-------- Recorded information

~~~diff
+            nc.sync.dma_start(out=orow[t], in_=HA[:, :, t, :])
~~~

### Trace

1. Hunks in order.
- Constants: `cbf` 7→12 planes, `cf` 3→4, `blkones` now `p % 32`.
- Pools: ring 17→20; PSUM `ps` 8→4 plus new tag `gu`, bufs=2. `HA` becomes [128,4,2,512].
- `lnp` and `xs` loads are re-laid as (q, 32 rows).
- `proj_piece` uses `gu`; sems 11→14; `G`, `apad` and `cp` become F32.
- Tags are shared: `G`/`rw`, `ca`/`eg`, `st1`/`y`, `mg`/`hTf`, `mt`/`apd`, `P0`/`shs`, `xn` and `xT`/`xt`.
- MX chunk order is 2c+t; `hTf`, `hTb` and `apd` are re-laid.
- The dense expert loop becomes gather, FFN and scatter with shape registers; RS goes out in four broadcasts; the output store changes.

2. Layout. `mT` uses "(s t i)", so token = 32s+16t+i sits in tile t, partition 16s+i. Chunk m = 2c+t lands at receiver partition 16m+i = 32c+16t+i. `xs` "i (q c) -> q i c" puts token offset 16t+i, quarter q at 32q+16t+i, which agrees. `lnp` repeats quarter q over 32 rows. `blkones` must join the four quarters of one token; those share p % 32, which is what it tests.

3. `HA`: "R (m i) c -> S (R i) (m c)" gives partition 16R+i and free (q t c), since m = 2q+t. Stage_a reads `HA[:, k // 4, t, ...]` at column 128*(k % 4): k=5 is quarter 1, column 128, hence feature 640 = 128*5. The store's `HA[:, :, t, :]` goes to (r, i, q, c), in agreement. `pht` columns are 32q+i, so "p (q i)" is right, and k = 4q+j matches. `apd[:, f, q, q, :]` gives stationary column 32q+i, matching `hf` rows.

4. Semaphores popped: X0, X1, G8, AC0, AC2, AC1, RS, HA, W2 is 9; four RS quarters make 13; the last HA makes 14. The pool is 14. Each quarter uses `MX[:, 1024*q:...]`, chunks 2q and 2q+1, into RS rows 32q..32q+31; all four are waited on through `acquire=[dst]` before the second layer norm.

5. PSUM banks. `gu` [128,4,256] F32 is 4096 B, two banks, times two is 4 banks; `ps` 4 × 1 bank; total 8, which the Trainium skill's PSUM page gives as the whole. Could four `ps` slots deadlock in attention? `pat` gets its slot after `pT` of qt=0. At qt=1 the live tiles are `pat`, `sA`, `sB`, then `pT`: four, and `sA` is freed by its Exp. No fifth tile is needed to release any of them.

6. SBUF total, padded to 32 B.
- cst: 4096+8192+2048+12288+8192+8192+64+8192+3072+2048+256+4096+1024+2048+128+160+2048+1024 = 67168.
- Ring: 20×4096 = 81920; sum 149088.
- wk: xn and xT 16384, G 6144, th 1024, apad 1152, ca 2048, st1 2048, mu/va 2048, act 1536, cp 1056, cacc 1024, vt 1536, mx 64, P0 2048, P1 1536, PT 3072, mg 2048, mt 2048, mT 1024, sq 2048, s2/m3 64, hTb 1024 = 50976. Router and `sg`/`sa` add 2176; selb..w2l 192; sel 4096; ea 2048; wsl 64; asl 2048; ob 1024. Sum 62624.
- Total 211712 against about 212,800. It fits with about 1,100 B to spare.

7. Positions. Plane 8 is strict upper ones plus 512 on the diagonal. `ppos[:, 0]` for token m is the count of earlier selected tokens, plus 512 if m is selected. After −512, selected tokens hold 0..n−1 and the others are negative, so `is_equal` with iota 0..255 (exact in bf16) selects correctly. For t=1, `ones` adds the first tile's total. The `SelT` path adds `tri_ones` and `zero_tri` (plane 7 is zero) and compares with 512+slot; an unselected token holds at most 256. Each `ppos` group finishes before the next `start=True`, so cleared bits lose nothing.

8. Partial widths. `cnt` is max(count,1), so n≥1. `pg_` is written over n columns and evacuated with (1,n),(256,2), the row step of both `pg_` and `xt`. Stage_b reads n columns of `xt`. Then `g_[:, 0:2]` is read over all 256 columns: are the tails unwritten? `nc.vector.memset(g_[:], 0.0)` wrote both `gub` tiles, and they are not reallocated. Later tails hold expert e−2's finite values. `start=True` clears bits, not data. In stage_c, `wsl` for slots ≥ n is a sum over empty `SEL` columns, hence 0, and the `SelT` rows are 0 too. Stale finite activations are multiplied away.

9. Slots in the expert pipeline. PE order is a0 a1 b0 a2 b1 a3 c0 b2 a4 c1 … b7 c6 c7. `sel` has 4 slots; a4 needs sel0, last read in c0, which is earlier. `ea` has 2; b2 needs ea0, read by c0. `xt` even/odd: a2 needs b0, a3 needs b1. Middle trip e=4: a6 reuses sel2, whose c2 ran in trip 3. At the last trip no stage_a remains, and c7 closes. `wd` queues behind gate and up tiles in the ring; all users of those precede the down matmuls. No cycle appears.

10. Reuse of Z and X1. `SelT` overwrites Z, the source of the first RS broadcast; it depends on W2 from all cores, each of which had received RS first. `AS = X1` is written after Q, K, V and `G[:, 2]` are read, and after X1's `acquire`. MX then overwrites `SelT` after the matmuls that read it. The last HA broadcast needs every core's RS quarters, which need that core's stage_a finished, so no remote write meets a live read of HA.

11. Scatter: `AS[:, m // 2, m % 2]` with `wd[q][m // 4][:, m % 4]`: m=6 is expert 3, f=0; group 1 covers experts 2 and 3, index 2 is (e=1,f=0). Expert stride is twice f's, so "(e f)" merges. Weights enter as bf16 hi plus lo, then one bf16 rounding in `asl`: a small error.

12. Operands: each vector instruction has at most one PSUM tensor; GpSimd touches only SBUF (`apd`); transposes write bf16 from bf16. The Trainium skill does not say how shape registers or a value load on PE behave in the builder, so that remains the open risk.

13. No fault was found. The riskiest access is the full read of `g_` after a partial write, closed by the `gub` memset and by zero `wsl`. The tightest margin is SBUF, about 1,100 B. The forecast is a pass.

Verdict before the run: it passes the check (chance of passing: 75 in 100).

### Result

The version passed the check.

----------------

** Problem statement **
Scan the lines above for "(q, 32 rows)." and for "- Ring: 20×4096 = 81920; sum 149088.". Repeat exactly the line holding each of them and every line in between.

** Output for this exercise **
- `lnp` and `xs` loads are re-laid as (q, 32 rows).
- `proj_piece` uses `gu`; sems 11→14; `G`, `apad` and `cp` become F32.
- Tags are shared: `G`/`rw`, `ca`/`eg`, `st1`/`y`, `mg`/`hTf`, `mt`/`apd`, `P0`/`shs`, `xn` and `xT`/`xt`.
- MX chunk order is 2c+t; `hTf`, `hTb` and `apd` are re-laid.
- The dense expert loop becomes gather, FFN and scatter with shape registers; RS goes out in four broadcasts; the output store changes.

2. Layout. `mT` uses "(s t i)", so token = 32s+16t+i sits in tile t, partition 16s+i. Chunk m = 2c+t lands at receiver partition 16m+i = 32c+16t+i. `xs` "i (q c) -> q i c" puts token offset 16t+i, quarter q at 32q+16t+i, which agrees. `lnp` repeats quarter q over 32 rows. `blkones` must join the four quarters of one token; those share p % 32, which is what it tests.

3. `HA`: "R (m i) c -> S (R i) (m c)" gives partition 16R+i and free (q t c), since m = 2q+t. Stage_a reads `HA[:, k // 4, t, ...]` at column 128*(k % 4): k=5 is quarter 1, column 128, hence feature 640 = 128*5. The store's `HA[:, :, t, :]` goes to (r, i, q, c), in agreement. `pht` columns are 32q+i, so "p (q i)" is right, and k = 4q+j matches. `apd[:, f, q, q, :]` gives stationary column 32q+i, matching `hf` rows.

4. Semaphores popped: X0, X1, G8, AC0, AC2, AC1, RS, HA, W2 is 9; four RS quarters make 13; the last HA makes 14. The pool is 14. Each quarter uses `MX[:, 1024*q:...]`, chunks 2q and 2q+1, into RS rows 32q..32q+31; all four are waited on through `acquire=[dst]` before the second layer norm.

5. PSUM banks. `gu` [128,4,256] F32 is 4096 B, two banks, times two is 4 banks; `ps` 4 × 1 bank; total 8, which the Trainium skill's PSUM page gives as the whole. Could four `ps` slots deadlock in attention? `pat` gets its slot after `pT` of qt=0. At qt=1 the live tiles are `pat`, `sA`, `sB`, then `pT`: four, and `sA` is freed by its Exp. No fifth tile is needed to release any of them.

6. SBUF total, padded to 32 B.
- cst: 4096+8192+2048+12288+8192+8192+64+8192+3072+2048+256+4096+1024+2048+128+160+2048+1024 = 67168.
- Ring: 20×4096 = 81920; sum 149088.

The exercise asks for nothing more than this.